Records excerpted from a collection
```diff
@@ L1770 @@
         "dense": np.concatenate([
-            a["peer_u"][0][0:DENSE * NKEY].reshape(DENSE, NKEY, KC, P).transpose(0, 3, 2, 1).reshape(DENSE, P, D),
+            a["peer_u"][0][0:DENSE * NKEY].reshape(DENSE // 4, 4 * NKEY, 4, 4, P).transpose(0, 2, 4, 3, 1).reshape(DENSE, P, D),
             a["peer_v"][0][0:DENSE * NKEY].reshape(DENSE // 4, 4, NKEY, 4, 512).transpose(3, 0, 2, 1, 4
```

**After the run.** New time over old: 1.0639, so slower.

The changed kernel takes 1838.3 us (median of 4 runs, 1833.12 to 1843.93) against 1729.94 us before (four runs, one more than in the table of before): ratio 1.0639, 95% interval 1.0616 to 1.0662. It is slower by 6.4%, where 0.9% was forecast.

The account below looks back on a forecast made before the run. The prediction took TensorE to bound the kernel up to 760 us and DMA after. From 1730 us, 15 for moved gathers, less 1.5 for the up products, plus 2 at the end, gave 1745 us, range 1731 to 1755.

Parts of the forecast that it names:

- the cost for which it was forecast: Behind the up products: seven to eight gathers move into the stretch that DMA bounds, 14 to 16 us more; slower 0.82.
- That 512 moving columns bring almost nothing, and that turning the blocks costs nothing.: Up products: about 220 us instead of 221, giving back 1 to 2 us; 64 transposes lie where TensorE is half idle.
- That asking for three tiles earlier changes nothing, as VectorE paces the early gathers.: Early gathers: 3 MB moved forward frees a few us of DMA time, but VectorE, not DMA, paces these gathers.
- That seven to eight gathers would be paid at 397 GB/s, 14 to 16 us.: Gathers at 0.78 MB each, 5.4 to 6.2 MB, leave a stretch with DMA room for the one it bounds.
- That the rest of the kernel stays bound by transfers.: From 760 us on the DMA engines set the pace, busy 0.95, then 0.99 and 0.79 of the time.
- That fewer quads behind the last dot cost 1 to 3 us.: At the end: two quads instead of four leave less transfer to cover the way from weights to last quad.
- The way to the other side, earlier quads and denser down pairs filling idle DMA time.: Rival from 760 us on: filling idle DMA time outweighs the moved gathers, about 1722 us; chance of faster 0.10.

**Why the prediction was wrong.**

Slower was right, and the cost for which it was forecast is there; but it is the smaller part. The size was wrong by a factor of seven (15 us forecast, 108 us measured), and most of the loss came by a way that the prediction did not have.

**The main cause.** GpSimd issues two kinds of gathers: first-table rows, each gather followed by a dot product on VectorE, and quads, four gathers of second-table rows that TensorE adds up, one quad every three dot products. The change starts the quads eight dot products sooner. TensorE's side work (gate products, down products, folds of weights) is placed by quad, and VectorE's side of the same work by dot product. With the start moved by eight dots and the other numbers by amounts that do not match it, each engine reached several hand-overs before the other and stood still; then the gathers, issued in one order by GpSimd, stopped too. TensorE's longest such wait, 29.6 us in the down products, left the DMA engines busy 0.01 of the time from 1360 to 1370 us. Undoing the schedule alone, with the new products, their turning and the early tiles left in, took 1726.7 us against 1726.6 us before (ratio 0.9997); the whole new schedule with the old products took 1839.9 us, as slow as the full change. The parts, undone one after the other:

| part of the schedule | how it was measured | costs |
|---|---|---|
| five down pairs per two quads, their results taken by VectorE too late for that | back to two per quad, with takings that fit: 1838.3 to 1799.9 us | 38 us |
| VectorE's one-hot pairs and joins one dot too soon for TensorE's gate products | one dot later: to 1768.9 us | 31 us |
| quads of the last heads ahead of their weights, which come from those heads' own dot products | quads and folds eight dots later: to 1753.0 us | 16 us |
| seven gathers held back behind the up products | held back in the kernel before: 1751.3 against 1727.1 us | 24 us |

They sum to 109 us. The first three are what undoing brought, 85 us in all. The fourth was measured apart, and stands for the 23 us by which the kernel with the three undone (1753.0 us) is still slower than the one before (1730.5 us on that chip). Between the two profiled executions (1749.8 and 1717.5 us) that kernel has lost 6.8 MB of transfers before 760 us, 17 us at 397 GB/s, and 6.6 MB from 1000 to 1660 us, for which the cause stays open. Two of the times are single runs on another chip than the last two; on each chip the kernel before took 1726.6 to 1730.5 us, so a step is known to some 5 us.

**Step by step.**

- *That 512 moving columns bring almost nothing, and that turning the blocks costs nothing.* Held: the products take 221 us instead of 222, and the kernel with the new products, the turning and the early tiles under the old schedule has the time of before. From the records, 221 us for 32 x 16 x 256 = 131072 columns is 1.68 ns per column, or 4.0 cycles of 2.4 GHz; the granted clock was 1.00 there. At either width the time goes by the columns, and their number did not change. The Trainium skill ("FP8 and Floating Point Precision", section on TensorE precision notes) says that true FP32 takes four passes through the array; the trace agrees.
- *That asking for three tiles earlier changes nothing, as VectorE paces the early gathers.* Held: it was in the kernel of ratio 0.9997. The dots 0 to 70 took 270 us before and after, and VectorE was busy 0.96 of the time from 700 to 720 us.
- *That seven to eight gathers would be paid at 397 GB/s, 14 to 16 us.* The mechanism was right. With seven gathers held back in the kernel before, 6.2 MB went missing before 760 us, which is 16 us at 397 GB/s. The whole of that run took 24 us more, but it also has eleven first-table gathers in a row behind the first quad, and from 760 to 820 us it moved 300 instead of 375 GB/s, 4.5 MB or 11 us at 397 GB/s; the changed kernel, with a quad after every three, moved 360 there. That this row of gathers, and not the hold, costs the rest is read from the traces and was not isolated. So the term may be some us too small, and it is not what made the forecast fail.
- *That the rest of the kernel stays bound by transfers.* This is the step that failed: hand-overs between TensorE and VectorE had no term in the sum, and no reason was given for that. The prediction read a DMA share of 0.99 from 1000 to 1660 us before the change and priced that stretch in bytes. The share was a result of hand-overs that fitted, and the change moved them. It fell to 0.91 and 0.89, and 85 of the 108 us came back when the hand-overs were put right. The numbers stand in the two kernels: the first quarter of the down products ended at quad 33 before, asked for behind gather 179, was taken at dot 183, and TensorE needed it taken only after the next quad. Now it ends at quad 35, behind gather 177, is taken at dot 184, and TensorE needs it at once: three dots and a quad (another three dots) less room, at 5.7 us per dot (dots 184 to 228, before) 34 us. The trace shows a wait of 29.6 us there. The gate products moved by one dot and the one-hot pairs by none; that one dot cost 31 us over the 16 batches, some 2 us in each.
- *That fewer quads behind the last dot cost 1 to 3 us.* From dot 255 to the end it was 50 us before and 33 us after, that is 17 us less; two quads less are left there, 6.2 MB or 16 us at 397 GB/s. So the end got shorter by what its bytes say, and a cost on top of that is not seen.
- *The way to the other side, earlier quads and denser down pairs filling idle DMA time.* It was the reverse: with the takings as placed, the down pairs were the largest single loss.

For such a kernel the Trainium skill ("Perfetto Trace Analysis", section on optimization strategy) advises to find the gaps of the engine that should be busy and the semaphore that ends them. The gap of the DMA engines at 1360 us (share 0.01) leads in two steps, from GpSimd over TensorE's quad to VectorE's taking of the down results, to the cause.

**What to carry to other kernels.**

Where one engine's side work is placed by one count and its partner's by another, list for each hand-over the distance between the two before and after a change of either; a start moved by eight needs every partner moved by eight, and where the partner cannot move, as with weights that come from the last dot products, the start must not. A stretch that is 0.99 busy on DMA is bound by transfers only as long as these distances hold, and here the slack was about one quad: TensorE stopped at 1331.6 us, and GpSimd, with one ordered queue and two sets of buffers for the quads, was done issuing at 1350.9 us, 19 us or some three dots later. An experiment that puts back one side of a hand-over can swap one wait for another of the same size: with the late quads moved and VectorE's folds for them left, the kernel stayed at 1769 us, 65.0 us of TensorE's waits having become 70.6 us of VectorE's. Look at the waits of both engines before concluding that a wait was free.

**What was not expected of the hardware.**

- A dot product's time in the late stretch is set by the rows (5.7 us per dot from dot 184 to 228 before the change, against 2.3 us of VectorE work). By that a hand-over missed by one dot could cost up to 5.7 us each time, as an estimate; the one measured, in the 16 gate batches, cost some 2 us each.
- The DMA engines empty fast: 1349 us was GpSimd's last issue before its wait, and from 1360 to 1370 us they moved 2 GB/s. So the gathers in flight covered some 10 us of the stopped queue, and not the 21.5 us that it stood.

Exercise aim ::
For the lines above, output exactly those from the line containing "- *That 512" through the line containing "- *That asking", and skip the others.

Answer to this problem ::
- *That 512 moving columns bring almost nothing, and that turning the blocks costs nothing.* Held: the products take 221 us instead of 222, and the kernel with the new products, the turning and the early tiles under the old schedule has the time of before. From the records, 221 us for 32 x 16 x 256 = 131072 columns is 1.68 ns per column, or 4.0 cycles of 2.4 GHz; the granted clock was 1.00 there. At either width the time goes by the columns, and their number did not change. The Trainium skill ("FP8 and Floating Point Precision", section on TensorE precision notes) says that true FP32 takes four passes through the array; the trace agrees.
- *That asking for three tiles earlier changes nothing, as VectorE paces the early gathers.* Held: it was in the kernel of ratio 0.9997. The dots 0 to 70 took 270 us before and after, and VectorE was busy 0.96 of the time from 700 to 720 us.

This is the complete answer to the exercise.